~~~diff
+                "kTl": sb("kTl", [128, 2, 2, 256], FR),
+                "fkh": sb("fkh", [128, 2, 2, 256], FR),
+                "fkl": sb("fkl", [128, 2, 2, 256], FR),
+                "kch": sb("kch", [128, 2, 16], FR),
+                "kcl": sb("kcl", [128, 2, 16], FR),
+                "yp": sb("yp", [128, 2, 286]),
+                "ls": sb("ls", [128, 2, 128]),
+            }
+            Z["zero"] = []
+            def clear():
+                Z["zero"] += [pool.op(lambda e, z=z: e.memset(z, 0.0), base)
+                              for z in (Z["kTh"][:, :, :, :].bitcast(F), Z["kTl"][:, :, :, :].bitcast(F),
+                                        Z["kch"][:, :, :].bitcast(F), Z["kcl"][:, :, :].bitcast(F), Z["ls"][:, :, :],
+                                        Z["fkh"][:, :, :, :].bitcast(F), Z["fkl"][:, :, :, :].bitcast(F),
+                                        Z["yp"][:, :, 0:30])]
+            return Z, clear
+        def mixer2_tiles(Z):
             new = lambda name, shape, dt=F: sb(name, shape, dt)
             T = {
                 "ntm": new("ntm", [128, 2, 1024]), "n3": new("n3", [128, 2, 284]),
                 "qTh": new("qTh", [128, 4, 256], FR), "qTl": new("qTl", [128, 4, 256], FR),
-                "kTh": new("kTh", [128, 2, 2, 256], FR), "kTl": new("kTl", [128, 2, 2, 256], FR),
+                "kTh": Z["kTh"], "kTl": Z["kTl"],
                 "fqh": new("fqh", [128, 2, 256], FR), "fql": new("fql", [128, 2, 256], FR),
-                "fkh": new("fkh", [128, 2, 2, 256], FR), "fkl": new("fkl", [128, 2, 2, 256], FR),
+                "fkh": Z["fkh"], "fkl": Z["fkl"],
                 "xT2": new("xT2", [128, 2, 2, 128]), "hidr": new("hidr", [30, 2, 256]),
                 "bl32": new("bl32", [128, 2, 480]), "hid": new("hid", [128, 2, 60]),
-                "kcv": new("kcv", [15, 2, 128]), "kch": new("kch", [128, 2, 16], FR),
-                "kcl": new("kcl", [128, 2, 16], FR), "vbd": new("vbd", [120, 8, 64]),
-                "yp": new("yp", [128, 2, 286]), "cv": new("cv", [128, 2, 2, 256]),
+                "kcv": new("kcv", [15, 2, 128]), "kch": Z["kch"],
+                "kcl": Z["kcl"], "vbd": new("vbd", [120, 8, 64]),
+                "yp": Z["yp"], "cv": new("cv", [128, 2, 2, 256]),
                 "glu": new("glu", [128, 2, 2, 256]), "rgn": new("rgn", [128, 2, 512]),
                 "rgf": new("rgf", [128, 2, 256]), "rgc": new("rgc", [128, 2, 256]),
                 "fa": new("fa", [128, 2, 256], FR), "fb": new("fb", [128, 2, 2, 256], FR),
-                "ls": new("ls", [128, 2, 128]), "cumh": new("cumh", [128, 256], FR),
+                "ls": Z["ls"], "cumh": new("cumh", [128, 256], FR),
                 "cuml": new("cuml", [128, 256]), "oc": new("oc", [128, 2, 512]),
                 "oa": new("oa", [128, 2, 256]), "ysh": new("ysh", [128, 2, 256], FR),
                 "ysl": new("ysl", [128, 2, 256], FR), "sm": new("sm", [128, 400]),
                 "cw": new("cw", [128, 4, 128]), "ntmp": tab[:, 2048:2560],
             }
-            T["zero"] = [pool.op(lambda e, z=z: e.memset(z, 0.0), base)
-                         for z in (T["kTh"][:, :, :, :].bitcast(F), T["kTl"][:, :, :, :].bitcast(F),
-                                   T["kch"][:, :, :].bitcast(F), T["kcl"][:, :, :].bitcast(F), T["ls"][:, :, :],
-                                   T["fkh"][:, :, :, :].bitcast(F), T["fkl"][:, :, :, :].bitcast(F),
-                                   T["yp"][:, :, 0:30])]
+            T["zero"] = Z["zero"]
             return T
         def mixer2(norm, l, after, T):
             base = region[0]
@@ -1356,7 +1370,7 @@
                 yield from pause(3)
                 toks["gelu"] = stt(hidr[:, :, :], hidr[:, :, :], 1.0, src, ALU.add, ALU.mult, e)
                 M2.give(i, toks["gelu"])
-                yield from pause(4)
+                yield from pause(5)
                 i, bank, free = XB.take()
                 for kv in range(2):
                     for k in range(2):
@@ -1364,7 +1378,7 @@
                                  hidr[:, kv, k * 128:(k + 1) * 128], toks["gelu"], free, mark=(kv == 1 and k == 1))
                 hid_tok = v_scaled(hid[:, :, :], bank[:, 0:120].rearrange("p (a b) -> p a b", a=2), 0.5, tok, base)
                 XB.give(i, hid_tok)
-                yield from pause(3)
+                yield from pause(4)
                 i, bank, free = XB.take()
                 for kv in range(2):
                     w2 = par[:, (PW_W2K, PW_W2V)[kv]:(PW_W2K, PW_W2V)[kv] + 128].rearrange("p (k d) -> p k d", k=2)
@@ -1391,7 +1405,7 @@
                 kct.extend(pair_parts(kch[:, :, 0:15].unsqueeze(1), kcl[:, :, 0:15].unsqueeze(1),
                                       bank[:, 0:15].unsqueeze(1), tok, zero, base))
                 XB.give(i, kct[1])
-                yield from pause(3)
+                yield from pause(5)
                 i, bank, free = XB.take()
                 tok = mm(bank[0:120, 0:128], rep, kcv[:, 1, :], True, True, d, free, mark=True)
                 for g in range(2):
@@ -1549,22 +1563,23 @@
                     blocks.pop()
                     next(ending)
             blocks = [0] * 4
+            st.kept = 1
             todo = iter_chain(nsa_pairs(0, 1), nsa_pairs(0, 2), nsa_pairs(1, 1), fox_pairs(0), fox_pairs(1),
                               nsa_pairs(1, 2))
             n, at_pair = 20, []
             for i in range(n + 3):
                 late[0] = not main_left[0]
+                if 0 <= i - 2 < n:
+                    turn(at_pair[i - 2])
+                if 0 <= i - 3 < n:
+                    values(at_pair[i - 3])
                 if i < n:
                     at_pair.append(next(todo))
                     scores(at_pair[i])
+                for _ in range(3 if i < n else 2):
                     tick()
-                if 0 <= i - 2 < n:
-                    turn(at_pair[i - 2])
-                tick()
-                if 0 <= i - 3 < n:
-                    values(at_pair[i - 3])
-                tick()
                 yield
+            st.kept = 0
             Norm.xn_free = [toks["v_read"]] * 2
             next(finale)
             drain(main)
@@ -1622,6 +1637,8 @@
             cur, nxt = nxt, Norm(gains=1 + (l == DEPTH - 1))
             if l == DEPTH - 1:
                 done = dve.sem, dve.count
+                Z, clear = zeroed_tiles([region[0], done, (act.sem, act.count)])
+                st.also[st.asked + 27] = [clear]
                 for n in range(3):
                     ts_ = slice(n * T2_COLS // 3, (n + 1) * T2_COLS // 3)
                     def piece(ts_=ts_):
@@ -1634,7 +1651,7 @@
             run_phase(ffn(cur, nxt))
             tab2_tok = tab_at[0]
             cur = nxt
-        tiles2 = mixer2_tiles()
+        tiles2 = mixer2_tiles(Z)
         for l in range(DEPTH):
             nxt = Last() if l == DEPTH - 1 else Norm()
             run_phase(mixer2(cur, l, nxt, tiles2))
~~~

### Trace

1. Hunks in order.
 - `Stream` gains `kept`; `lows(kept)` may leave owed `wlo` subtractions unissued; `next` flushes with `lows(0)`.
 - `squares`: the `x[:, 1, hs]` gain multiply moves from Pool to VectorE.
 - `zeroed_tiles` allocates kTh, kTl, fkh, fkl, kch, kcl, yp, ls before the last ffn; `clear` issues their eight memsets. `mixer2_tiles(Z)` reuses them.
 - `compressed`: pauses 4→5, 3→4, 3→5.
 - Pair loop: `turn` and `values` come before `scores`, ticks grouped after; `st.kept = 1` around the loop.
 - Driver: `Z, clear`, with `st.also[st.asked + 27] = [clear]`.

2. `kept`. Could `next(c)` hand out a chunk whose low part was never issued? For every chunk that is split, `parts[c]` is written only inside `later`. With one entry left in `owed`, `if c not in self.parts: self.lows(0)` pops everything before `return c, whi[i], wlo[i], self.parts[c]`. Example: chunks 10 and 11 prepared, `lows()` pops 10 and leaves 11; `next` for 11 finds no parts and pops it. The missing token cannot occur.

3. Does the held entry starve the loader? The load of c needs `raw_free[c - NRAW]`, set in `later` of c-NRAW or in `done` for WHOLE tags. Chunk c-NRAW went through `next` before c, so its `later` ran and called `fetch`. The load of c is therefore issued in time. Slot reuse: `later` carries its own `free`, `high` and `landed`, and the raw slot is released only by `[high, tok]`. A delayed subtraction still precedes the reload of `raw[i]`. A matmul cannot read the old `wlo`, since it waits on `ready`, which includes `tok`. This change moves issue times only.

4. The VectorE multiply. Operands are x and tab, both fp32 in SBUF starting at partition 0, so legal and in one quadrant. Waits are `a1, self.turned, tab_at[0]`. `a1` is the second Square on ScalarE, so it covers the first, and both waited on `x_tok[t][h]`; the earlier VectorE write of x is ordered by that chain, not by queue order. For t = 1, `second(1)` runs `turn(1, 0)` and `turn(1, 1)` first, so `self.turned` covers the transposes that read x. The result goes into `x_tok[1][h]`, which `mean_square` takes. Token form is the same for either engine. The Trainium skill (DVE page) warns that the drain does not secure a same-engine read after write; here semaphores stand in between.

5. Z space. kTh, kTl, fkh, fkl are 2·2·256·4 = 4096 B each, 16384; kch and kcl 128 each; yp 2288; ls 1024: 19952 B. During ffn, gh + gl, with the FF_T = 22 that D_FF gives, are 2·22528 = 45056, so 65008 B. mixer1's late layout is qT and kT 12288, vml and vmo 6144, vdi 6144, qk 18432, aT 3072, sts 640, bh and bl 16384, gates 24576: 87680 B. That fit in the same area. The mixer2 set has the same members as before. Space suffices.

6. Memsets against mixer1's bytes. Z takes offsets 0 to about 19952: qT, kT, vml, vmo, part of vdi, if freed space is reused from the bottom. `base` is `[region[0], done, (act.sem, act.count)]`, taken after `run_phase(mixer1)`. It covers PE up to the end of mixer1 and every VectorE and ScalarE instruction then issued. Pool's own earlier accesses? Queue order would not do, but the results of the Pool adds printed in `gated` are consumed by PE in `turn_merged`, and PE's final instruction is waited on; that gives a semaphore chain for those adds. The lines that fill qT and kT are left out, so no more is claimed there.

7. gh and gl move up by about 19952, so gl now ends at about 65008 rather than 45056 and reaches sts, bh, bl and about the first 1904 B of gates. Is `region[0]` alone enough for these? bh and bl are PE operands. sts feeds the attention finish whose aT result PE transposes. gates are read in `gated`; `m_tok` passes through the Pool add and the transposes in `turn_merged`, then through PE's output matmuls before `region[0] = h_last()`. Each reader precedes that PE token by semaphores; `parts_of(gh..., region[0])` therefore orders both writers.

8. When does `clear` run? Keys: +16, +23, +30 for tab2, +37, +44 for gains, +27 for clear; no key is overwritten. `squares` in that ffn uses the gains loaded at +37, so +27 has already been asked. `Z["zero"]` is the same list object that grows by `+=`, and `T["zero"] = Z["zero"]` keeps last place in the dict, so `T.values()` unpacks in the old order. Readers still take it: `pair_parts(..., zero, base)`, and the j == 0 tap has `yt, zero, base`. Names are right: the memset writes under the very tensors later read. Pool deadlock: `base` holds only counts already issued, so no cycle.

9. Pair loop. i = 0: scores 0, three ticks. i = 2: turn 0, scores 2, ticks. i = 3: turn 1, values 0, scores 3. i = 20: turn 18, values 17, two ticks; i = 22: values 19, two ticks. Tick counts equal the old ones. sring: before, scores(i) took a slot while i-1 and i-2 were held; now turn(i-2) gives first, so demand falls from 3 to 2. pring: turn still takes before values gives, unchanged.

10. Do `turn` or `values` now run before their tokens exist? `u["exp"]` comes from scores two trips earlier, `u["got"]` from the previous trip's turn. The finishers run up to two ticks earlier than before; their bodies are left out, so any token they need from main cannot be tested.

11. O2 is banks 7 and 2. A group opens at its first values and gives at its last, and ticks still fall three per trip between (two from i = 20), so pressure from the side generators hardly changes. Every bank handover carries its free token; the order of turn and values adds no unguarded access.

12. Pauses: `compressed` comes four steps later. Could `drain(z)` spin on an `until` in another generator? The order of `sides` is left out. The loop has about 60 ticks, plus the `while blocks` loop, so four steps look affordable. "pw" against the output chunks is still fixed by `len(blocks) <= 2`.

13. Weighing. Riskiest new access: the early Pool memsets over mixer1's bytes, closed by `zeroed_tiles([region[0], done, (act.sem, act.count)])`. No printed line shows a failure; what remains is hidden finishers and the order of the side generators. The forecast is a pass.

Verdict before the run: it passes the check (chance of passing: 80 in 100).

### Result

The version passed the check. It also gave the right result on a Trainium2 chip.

--*--

* **How to complete this task**
Search the records for the word "compressed" and return every line that holds it.

* **Solution to this exercise**
 - `compressed`: pauses 4→5, 3→4, 3→5.
12. Pauses: `compressed` comes four steps later. Could `drain(z)` spin on an `until` in another generator? The order of `sides` is left out. The loop has about 60 ticks, plus the `while blocks` loop, so four steps look affordable. "pw" against the output chunks is still fixed by `len(blocks) <= 2`.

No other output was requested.